### To do
Copy out every line in the entries below that includes "banks".
-*-*-
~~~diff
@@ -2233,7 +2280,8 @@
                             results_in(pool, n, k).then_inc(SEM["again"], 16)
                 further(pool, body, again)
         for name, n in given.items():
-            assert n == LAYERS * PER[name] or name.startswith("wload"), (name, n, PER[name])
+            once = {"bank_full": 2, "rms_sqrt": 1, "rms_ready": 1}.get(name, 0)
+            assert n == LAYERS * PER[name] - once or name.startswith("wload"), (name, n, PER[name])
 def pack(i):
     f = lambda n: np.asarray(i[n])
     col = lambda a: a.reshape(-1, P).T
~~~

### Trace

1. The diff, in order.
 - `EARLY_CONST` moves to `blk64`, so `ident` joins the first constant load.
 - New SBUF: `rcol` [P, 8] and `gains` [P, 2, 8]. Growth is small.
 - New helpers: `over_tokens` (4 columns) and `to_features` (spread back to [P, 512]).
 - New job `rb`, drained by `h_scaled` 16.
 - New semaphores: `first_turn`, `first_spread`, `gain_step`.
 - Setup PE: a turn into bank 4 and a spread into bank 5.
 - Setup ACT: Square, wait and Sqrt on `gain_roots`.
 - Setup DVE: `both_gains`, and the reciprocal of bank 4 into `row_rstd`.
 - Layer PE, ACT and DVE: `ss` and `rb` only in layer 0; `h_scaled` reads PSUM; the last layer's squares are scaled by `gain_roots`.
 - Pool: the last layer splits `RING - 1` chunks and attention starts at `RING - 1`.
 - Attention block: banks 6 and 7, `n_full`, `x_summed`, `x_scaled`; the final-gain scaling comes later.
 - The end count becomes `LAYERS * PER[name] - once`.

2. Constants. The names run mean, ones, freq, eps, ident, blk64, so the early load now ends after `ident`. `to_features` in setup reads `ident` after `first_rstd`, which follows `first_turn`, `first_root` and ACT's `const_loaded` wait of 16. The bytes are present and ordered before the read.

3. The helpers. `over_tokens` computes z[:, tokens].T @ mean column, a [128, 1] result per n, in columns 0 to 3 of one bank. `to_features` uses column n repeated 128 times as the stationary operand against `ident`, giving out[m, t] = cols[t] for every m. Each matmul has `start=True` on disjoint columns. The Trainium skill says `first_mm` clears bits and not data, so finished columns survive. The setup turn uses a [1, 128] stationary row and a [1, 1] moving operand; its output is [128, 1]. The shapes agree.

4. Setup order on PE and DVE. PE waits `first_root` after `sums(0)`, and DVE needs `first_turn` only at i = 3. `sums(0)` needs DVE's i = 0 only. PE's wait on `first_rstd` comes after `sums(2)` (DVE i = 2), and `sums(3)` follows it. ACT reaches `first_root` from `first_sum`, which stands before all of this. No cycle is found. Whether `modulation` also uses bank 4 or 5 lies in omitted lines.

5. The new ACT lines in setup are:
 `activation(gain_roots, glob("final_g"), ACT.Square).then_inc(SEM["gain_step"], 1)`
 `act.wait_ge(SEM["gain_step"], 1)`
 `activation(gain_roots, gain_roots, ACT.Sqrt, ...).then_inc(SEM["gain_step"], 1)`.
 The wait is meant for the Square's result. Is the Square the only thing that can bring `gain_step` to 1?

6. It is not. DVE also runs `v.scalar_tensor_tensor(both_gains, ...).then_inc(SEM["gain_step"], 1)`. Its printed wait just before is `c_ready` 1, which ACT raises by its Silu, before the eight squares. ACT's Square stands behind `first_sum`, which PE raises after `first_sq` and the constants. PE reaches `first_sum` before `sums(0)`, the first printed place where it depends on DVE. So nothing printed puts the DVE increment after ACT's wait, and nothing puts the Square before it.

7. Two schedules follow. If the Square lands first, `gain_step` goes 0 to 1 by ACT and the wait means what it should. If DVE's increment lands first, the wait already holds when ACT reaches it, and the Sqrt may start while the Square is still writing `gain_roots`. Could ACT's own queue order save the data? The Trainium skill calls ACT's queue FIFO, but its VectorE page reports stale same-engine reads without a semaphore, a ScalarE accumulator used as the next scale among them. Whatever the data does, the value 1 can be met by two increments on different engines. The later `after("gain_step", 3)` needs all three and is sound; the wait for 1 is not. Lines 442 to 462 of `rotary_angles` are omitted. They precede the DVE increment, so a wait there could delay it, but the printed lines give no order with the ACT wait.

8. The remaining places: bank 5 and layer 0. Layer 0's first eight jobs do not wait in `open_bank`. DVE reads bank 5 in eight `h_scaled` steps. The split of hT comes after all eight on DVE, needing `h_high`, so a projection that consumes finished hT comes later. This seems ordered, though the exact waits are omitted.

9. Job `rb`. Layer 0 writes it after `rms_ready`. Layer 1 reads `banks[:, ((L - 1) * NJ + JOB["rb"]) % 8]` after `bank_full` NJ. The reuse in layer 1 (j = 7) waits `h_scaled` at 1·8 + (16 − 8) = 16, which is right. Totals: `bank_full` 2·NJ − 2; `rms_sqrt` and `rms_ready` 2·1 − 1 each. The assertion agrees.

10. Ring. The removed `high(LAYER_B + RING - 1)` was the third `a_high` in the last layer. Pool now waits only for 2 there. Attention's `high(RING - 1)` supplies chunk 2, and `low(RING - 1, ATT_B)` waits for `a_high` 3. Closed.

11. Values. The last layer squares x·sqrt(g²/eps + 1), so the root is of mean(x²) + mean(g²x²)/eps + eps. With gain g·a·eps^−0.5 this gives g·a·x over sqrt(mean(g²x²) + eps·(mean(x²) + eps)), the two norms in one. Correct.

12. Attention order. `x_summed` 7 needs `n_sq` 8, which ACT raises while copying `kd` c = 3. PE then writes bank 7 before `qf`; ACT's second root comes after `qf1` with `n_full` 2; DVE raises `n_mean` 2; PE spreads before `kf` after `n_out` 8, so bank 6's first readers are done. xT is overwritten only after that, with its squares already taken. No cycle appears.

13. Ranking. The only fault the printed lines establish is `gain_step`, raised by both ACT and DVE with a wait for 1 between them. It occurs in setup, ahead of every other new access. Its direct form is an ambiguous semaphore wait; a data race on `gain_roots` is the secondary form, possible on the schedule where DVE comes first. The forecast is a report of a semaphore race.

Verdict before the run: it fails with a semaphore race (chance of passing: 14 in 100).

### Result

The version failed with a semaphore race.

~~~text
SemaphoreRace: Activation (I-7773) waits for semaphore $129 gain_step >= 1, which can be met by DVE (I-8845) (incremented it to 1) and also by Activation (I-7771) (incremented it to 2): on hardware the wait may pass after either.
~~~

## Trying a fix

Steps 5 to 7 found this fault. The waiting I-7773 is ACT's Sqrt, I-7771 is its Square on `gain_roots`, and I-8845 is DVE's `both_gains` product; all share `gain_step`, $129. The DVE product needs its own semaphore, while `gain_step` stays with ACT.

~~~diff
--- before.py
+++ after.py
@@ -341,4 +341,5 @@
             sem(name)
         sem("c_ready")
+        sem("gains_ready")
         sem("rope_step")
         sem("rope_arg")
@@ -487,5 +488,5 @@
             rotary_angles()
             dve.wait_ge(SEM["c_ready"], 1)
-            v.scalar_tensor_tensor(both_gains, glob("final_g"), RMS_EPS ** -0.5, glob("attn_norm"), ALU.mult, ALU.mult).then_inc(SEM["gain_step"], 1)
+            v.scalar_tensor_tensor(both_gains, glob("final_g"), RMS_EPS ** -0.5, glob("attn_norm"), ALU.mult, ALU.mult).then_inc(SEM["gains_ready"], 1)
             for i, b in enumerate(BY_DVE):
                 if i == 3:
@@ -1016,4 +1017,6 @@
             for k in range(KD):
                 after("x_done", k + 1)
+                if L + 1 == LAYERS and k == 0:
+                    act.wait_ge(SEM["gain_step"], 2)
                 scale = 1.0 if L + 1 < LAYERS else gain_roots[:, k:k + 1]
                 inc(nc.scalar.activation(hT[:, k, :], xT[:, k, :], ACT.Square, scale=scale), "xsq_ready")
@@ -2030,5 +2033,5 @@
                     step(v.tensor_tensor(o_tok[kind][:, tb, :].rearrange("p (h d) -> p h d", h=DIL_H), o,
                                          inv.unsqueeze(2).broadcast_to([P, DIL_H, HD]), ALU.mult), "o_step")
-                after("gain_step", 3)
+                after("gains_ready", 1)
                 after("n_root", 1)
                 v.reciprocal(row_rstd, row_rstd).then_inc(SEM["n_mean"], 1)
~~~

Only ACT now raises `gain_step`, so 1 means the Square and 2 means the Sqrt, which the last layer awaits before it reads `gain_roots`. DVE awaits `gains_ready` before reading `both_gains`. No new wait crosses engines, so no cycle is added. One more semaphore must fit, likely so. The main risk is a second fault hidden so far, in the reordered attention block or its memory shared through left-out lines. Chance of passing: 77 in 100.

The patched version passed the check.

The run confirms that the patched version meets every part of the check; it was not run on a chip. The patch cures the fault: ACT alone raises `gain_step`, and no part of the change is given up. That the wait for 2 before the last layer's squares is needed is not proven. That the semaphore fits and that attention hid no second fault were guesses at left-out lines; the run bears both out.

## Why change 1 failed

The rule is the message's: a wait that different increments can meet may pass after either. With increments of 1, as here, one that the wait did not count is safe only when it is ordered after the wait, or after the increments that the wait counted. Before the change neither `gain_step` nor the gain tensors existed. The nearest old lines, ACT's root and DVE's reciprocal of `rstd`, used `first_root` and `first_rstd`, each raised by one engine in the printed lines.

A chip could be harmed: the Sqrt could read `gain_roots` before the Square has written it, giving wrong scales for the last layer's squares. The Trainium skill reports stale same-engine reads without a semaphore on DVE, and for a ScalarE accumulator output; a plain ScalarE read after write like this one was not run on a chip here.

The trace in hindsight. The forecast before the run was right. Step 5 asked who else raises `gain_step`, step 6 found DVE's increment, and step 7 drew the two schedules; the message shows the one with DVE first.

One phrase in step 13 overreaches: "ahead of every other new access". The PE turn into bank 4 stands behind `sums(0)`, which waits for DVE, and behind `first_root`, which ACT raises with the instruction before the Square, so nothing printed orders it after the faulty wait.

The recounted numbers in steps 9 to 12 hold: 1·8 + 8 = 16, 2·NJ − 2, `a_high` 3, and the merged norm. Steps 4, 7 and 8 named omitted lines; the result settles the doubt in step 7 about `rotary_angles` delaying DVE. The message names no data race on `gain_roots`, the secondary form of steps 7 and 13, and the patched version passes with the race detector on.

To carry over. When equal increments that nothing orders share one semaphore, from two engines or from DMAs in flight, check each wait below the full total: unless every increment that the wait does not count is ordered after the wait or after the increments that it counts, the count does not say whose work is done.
-*-*-
### Solution to this task
 - Attention block: banks 6 and 7, `n_full`, `x_summed`, `x_scaled`; the final-gain scaling comes later.
9. Job `rb`. Layer 0 writes it after `rms_ready`. Layer 1 reads `banks[:, ((L - 1) * NJ + JOB["rb"]) % 8]` after `bank_full` NJ. The reuse in layer 1 (j = 7) waits `h_scaled` at 1·8 + (16 − 8) = 16, which is right. Totals: `bank_full` 2·NJ − 2; `rms_sqrt` and `rms_ready` 2·1 − 1 each. The assertion agrees.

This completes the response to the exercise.